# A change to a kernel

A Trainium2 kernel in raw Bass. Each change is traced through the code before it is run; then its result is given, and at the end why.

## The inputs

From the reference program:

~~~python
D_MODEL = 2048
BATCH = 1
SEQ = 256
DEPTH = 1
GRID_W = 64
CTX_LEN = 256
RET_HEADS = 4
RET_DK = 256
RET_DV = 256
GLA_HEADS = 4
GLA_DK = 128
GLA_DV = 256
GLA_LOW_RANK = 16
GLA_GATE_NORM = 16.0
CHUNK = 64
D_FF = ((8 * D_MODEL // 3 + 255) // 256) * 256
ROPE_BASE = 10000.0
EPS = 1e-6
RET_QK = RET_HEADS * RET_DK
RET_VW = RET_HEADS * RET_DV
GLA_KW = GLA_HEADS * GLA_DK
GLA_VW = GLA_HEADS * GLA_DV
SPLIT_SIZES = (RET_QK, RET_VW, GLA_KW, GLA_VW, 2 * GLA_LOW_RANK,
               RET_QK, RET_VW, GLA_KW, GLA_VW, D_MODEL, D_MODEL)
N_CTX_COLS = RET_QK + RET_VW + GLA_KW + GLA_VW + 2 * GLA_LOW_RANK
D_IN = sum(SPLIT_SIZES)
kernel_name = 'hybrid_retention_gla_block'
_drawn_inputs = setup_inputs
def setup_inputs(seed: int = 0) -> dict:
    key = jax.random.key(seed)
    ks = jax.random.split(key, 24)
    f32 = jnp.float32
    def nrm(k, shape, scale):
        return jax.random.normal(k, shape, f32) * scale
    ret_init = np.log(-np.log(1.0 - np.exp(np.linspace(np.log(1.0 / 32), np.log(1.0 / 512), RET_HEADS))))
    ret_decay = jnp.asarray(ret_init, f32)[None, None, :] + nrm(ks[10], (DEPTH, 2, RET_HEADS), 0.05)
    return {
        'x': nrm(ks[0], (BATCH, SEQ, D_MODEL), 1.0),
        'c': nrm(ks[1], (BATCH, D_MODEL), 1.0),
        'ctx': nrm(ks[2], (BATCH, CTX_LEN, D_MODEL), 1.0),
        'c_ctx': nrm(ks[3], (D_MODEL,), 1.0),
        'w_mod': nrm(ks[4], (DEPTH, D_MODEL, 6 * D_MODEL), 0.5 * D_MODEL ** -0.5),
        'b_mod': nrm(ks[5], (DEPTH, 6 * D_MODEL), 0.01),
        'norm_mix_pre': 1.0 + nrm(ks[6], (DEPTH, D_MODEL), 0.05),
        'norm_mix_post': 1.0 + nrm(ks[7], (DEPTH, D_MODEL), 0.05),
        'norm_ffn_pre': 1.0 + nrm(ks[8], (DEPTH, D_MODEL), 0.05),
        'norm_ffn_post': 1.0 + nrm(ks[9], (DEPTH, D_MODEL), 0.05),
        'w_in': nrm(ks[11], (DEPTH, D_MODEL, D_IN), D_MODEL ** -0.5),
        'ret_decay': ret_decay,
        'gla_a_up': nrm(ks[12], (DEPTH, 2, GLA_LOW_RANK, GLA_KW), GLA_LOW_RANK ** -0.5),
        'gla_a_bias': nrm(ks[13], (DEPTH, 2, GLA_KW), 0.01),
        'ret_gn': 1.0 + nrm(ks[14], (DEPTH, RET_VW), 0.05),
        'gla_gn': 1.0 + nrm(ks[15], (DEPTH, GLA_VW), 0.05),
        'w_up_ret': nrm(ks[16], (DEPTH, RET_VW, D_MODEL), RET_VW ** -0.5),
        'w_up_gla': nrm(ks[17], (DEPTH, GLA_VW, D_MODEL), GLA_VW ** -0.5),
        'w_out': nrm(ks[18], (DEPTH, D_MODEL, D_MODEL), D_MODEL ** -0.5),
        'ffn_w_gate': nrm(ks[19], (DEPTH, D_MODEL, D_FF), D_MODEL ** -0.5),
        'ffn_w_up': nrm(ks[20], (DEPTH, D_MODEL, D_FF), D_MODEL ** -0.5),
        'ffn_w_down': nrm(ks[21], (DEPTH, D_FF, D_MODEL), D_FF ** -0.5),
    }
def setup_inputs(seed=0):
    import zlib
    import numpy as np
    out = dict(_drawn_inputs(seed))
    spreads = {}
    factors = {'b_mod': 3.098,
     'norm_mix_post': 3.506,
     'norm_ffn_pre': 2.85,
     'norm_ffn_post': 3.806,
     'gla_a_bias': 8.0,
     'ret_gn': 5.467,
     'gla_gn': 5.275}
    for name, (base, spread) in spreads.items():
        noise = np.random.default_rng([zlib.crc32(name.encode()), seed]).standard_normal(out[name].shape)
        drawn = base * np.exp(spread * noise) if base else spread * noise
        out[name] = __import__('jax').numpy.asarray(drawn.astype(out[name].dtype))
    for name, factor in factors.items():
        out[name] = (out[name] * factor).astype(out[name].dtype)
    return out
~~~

------------

The response should hold exactly the lines starting at the line with "GLA_HEADS = 4" and ending at the line with "RET_VW, D_MODEL), RET_VW", and no other line of the material above.

### [Answer section]
GLA_HEADS = 4
GLA_DK = 128
GLA_DV = 256
GLA_LOW_RANK = 16
GLA_GATE_NORM = 16.0
CHUNK = 64
D_FF = ((8 * D_MODEL // 3 + 255) // 256) * 256
ROPE_BASE = 10000.0
EPS = 1e-6
RET_QK = RET_HEADS * RET_DK
RET_VW = RET_HEADS * RET_DV
GLA_KW = GLA_HEADS * GLA_DK
GLA_VW = GLA_HEADS * GLA_DV
SPLIT_SIZES = (RET_QK, RET_VW, GLA_KW, GLA_VW, 2 * GLA_LOW_RANK,
               RET_QK, RET_VW, GLA_KW, GLA_VW, D_MODEL, D_MODEL)
N_CTX_COLS = RET_QK + RET_VW + GLA_KW + GLA_VW + 2 * GLA_LOW_RANK
D_IN = sum(SPLIT_SIZES)
kernel_name = 'hybrid_retention_gla_block'
_drawn_inputs = setup_inputs
def setup_inputs(seed: int = 0) -> dict:
    key = jax.random.key(seed)
    ks = jax.random.split(key, 24)
    f32 = jnp.float32
    def nrm(k, shape, scale):
        return jax.random.normal(k, shape, f32) * scale
    ret_init = np.log(-np.log(1.0 - np.exp(np.linspace(np.log(1.0 / 32), np.log(1.0 / 512), RET_HEADS))))
    ret_decay = jnp.asarray(ret_init, f32)[None, None, :] + nrm(ks[10], (DEPTH, 2, RET_HEADS), 0.05)
    return {
        'x': nrm(ks[0], (BATCH, SEQ, D_MODEL), 1.0),
        'c': nrm(ks[1], (BATCH, D_MODEL), 1.0),
        'ctx': nrm(ks[2], (BATCH, CTX_LEN, D_MODEL), 1.0),
        'c_ctx': nrm(ks[3], (D_MODEL,), 1.0),
        'w_mod': nrm(ks[4], (DEPTH, D_MODEL, 6 * D_MODEL), 0.5 * D_MODEL ** -0.5),
        'b_mod': nrm(ks[5], (DEPTH, 6 * D_MODEL), 0.01),
        'norm_mix_pre': 1.0 + nrm(ks[6], (DEPTH, D_MODEL), 0.05),
        'norm_mix_post': 1.0 + nrm(ks[7], (DEPTH, D_MODEL), 0.05),
        'norm_ffn_pre': 1.0 + nrm(ks[8], (DEPTH, D_MODEL), 0.05),
        'norm_ffn_post': 1.0 + nrm(ks[9], (DEPTH, D_MODEL), 0.05),
        'w_in': nrm(ks[11], (DEPTH, D_MODEL, D_IN), D_MODEL ** -0.5),
        'ret_decay': ret_decay,
        'gla_a_up': nrm(ks[12], (DEPTH, 2, GLA_LOW_RANK, GLA_KW), GLA_LOW_RANK ** -0.5),
        'gla_a_bias': nrm(ks[13], (DEPTH, 2, GLA_KW), 0.01),
        'ret_gn': 1.0 + nrm(ks[14], (DEPTH, RET_VW), 0.05),
        'gla_gn': 1.0 + nrm(ks[15], (DEPTH, GLA_VW), 0.05),
        'w_up_ret': nrm(ks[16], (DEPTH, RET_VW, D_MODEL), RET_VW ** -0.5),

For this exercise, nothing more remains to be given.